• [Your objective]
Look for the line containing "out[name] = (out[name]" in the entries below, then print that line and all that follow it exactly.

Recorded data
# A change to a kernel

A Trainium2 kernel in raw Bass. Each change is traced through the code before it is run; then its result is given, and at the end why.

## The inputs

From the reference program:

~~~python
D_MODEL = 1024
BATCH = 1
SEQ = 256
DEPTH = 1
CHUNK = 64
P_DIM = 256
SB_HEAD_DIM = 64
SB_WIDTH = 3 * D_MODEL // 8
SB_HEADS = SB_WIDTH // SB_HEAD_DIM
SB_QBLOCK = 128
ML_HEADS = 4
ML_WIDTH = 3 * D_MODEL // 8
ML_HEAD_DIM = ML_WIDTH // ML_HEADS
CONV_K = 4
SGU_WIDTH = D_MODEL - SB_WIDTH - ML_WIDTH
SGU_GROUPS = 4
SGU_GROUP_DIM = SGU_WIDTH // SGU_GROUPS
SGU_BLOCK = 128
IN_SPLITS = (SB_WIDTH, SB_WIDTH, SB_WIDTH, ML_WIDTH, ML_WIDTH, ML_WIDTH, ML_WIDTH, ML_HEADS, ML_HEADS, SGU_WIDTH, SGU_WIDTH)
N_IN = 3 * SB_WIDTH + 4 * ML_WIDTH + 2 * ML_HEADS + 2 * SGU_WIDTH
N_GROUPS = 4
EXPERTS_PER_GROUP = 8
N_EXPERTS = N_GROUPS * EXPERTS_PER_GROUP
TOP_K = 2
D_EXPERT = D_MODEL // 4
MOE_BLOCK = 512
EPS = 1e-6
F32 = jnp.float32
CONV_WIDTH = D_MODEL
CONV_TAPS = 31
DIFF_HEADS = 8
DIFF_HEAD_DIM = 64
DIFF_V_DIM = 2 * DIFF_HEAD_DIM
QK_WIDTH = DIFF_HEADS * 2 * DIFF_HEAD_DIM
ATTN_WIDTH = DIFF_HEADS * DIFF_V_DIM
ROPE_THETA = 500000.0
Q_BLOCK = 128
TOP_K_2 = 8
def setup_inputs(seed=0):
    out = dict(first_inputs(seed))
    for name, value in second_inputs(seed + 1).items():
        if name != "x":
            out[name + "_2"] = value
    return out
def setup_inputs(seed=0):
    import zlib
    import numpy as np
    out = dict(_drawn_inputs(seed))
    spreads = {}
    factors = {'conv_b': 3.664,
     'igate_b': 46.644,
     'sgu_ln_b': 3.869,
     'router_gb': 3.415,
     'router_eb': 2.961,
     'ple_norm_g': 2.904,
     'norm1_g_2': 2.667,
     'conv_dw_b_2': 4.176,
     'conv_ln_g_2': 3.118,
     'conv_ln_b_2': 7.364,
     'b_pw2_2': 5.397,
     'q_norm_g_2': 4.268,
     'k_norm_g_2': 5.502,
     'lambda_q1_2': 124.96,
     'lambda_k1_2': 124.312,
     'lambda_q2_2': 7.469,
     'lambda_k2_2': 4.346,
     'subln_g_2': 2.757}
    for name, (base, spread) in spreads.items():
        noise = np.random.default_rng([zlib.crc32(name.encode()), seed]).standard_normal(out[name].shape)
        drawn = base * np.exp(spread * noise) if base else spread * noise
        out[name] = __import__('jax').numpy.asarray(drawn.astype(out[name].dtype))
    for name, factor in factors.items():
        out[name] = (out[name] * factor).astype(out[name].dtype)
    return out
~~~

• [Exercise result]
        out[name] = (out[name] * factor).astype(out[name].dtype)
    return out
~~~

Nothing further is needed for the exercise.